• **Information**:
━━━━━━━━━━━━━━━━

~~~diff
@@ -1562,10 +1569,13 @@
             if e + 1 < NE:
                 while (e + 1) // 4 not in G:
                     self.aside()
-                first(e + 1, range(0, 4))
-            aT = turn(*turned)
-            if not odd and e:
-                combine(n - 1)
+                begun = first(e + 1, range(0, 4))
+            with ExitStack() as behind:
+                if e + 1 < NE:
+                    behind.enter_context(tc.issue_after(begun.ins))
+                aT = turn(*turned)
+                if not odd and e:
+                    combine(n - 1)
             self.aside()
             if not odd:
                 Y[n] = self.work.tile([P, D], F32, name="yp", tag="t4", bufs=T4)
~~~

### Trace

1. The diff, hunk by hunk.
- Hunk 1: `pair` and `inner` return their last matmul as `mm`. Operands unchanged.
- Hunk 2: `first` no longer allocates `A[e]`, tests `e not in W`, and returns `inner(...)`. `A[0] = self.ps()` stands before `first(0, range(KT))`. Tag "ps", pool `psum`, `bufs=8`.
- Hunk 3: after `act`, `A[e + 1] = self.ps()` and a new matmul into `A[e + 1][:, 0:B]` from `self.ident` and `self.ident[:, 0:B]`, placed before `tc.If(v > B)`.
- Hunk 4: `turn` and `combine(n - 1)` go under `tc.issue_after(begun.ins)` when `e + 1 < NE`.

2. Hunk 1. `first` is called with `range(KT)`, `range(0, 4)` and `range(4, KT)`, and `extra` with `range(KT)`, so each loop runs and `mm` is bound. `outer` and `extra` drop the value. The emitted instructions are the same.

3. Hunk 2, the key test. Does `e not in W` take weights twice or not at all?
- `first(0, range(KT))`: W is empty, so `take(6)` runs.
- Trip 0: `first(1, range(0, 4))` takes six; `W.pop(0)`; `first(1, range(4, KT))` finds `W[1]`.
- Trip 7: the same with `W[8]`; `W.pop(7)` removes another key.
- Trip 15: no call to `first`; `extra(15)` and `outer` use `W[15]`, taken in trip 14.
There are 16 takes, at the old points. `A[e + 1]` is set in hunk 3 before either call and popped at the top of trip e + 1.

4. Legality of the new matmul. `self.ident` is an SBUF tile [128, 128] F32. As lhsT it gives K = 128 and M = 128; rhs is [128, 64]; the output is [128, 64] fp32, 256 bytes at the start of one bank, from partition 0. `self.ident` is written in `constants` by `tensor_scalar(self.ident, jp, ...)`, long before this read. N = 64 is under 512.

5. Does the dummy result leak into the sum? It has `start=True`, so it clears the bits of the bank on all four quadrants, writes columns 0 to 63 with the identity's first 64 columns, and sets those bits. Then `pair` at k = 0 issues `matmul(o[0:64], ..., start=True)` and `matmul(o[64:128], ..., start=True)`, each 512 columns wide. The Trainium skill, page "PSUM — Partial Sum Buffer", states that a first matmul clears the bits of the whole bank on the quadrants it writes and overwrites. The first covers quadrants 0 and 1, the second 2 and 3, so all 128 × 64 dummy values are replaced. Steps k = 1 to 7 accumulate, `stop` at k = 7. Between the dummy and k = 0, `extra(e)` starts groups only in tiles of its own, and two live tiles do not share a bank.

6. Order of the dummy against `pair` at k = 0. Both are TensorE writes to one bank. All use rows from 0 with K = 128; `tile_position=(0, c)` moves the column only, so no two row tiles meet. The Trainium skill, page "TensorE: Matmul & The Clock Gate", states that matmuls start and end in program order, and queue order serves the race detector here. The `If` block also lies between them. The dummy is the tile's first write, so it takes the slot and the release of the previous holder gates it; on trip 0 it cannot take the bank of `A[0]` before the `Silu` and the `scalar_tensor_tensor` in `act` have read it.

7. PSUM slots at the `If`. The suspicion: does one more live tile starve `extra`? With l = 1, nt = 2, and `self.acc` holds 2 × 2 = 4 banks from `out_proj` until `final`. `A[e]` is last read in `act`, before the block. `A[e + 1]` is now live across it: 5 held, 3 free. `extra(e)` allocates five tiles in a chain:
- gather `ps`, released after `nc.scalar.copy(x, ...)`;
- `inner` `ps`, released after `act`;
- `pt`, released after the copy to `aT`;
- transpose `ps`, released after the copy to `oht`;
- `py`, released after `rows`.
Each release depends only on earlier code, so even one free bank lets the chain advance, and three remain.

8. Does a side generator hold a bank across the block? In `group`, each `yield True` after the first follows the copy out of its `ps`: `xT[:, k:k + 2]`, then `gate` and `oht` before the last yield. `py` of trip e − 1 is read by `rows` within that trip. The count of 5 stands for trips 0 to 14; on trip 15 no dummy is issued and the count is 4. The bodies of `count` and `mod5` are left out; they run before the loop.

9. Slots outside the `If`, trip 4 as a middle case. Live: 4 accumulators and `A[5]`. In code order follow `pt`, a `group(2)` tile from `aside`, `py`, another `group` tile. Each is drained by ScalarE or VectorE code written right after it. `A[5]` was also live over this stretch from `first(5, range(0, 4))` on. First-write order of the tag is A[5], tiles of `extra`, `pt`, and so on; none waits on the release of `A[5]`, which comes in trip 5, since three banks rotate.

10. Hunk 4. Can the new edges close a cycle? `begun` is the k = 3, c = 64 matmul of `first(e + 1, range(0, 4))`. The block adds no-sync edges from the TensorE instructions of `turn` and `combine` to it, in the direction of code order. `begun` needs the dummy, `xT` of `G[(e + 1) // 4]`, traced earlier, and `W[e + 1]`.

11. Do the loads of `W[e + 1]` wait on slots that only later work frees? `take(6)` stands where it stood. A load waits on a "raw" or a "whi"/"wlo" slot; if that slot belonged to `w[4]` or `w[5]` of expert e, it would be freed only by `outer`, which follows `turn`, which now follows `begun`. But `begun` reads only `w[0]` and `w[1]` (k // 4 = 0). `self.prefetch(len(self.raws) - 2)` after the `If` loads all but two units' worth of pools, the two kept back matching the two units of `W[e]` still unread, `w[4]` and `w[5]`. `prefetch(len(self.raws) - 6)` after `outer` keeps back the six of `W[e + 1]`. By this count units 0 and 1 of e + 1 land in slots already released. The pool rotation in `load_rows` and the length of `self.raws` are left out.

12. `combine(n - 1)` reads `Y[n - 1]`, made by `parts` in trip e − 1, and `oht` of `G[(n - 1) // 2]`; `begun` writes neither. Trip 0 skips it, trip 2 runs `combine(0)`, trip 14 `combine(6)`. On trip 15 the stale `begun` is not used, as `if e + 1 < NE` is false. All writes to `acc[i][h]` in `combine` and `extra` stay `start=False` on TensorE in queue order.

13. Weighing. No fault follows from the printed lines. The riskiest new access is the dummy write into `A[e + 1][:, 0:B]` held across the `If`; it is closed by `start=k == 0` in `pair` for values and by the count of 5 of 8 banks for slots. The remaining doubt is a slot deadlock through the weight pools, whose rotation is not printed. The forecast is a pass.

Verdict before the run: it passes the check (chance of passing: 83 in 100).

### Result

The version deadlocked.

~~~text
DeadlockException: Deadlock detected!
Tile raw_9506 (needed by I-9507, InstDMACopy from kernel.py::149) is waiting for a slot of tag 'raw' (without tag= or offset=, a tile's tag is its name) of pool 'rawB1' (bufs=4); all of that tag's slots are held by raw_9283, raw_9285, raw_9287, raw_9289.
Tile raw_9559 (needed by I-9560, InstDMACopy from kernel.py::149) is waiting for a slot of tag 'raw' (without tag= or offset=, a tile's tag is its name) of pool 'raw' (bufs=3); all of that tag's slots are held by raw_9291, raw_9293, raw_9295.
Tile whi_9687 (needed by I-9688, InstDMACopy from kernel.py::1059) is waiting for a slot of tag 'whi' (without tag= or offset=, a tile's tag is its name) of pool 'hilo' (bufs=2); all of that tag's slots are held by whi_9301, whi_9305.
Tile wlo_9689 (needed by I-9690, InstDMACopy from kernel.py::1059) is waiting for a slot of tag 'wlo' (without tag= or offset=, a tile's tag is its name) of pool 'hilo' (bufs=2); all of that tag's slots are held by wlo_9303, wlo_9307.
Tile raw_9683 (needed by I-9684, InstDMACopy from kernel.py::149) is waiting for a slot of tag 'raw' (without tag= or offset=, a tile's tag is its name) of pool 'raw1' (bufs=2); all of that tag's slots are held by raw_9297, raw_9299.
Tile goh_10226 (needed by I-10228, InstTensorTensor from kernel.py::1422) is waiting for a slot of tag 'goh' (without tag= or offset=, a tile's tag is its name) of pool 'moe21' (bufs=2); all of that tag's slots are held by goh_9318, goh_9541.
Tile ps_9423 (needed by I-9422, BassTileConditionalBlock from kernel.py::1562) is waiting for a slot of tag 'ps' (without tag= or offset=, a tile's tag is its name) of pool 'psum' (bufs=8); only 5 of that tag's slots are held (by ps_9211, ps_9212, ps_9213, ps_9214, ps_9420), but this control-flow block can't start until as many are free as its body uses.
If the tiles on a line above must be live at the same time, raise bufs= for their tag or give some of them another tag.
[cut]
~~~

━━━━━━━━━━━━━━━━

• **How to complete this task**: Nothing but the lines from the first line of the listing above through the line holding "return their last" should be reproduced, and each must match exactly.

• **Reply**:
~~~diff
@@ -1562,10 +1569,13 @@
             if e + 1 < NE:
                 while (e + 1) // 4 not in G:
                     self.aside()
-                first(e + 1, range(0, 4))
-            aT = turn(*turned)
-            if not odd and e:
-                combine(n - 1)
+                begun = first(e + 1, range(0, 4))
+            with ExitStack() as behind:
+                if e + 1 < NE:
+                    behind.enter_context(tc.issue_after(begun.ins))
+                aT = turn(*turned)
+                if not odd and e:
+                    combine(n - 1)
             self.aside()
             if not odd:
                 Y[n] = self.work.tile([P, D], F32, name="yp", tag="t4", bufs=T4)
~~~

### Trace

1. The diff, hunk by hunk.
- Hunk 1: `pair` and `inner` return their last matmul as `mm`. Operands unchanged.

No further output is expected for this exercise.